DIRECTIONS FOR THIS TASK
Beginning at the first line of the data, print each line exactly, stopping after the line that contains "DVE.tensor_copy(cr, csil[:, :, 0:2])".
[[ MATERIAL SHOWN open ]]
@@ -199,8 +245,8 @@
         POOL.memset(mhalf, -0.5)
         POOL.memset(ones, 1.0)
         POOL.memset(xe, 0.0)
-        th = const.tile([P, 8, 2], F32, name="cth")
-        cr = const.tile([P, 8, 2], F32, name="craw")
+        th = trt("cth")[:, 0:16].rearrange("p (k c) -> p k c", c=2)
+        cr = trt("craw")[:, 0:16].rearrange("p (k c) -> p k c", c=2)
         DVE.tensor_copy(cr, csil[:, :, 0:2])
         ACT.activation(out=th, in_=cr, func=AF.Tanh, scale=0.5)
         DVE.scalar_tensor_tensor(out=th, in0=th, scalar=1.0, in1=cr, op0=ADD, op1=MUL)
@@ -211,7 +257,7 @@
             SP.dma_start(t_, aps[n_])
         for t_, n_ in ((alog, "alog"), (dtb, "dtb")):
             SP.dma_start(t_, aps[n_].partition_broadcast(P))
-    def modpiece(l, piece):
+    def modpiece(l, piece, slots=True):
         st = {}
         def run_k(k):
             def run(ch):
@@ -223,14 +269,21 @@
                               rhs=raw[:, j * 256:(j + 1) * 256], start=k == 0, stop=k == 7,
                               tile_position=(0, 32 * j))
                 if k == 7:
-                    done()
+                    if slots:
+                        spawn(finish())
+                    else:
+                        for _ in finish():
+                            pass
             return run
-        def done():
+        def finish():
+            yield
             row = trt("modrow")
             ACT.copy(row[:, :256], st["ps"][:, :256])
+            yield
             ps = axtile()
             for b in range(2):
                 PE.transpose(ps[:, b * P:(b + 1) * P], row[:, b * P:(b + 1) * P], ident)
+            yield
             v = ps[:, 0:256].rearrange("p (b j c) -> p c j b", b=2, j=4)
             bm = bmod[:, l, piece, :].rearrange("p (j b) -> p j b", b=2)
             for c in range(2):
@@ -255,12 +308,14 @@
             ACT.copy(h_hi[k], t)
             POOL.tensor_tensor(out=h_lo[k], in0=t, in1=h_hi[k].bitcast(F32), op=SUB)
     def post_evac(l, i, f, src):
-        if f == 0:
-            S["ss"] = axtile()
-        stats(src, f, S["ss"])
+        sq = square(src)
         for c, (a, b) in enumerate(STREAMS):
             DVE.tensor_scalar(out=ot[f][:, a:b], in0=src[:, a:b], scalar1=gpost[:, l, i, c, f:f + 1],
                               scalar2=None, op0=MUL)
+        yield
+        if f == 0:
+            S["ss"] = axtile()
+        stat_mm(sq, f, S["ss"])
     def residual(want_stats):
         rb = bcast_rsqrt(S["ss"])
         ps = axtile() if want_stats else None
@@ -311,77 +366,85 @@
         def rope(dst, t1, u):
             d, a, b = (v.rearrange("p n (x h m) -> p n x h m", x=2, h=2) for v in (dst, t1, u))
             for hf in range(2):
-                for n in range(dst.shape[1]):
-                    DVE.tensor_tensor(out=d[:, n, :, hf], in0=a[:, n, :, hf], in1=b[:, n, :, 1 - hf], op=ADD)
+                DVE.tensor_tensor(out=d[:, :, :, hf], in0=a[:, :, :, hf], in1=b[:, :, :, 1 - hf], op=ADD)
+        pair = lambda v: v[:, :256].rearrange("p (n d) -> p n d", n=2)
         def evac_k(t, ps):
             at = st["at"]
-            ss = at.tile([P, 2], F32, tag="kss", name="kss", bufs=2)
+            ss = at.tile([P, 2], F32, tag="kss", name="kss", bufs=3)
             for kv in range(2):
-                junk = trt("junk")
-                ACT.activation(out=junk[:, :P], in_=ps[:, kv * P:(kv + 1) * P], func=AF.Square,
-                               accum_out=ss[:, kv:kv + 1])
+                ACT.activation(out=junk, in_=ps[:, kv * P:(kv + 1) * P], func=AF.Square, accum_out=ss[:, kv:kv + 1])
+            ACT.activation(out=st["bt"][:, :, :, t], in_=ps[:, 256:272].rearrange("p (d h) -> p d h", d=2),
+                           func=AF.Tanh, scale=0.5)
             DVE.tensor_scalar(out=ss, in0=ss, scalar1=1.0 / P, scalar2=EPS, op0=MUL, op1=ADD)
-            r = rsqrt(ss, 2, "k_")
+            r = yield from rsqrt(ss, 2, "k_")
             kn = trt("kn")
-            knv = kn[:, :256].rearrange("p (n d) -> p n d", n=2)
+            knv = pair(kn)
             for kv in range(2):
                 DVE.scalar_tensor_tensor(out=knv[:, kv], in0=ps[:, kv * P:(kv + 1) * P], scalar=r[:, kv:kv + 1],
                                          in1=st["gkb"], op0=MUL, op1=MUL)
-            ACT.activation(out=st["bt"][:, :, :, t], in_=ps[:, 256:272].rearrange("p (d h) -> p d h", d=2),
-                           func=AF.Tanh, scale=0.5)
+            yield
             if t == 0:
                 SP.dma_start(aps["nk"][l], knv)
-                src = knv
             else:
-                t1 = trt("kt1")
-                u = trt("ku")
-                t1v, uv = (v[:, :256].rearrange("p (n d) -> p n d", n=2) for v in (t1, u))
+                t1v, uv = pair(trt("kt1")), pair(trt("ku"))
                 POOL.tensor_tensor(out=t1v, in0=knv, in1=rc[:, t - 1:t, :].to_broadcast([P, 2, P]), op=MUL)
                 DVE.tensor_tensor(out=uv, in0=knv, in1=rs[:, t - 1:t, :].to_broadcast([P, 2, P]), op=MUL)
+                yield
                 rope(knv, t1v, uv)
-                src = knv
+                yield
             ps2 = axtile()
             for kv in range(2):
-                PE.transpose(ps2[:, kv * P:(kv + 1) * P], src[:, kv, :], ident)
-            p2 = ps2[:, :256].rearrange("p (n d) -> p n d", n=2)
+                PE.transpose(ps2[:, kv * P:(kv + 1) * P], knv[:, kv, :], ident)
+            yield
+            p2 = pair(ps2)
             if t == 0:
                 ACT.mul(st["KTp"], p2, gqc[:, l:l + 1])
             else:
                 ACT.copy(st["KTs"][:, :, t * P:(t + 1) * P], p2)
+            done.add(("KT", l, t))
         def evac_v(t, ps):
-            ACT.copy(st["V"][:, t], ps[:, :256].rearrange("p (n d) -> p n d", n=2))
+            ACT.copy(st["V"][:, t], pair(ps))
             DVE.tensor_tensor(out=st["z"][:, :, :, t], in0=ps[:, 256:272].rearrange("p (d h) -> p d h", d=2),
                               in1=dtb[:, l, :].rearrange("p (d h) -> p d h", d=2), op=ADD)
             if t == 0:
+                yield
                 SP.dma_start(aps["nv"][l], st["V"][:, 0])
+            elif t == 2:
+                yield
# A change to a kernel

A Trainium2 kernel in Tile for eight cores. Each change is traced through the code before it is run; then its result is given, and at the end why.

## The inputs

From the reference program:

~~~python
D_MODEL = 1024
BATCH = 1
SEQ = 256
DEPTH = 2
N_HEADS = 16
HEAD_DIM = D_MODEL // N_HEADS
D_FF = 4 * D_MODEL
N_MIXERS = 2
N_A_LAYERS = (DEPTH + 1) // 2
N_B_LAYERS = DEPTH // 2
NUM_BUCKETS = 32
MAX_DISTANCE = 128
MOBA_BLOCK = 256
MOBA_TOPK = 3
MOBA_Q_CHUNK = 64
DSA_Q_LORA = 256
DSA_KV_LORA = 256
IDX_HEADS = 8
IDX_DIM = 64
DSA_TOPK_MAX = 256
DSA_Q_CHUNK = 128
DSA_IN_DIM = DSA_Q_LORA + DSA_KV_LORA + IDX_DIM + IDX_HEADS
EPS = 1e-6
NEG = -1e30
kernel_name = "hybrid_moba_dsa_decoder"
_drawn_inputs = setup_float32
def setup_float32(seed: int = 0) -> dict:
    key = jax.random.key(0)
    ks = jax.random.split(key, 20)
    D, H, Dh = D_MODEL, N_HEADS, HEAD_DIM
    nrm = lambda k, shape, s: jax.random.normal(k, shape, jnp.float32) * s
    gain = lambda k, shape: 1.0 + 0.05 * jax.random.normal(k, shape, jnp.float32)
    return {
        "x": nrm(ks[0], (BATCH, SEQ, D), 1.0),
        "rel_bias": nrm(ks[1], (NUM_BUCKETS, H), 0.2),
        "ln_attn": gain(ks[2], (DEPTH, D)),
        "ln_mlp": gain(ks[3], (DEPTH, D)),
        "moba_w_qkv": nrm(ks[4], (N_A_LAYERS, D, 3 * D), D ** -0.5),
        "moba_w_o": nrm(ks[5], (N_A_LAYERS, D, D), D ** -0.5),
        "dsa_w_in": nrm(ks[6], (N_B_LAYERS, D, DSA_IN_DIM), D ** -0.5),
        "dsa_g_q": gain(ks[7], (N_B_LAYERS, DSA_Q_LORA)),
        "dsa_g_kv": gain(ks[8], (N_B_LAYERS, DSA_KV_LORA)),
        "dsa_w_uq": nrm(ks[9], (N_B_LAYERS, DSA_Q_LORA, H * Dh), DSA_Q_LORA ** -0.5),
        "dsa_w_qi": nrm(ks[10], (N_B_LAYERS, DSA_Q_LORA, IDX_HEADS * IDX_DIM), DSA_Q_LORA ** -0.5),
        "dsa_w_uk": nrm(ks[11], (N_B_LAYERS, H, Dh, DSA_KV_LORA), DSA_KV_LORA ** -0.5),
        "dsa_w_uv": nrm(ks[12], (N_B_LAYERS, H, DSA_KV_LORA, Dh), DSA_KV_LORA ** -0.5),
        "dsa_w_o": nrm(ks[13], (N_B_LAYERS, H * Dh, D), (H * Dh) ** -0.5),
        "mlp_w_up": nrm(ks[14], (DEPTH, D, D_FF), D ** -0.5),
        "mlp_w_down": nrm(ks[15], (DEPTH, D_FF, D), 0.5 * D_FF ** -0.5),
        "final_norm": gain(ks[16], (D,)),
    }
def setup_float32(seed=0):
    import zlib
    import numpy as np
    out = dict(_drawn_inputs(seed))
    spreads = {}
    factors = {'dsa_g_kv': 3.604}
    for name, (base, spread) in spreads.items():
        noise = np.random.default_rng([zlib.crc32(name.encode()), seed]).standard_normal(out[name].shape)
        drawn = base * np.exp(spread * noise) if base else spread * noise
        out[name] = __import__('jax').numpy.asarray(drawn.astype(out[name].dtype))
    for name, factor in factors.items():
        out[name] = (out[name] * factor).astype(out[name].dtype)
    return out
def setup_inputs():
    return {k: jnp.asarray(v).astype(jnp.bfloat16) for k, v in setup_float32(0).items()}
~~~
[[ MATERIAL SHOWN closed ]]
RESPONSE AREA
@@ -199,8 +245,8 @@
         POOL.memset(mhalf, -0.5)
         POOL.memset(ones, 1.0)
         POOL.memset(xe, 0.0)
-        th = const.tile([P, 8, 2], F32, name="cth")
-        cr = const.tile([P, 8, 2], F32, name="craw")
+        th = trt("cth")[:, 0:16].rearrange("p (k c) -> p k c", c=2)
+        cr = trt("craw")[:, 0:16].rearrange("p (k c) -> p k c", c=2)
         DVE.tensor_copy(cr, csil[:, :, 0:2])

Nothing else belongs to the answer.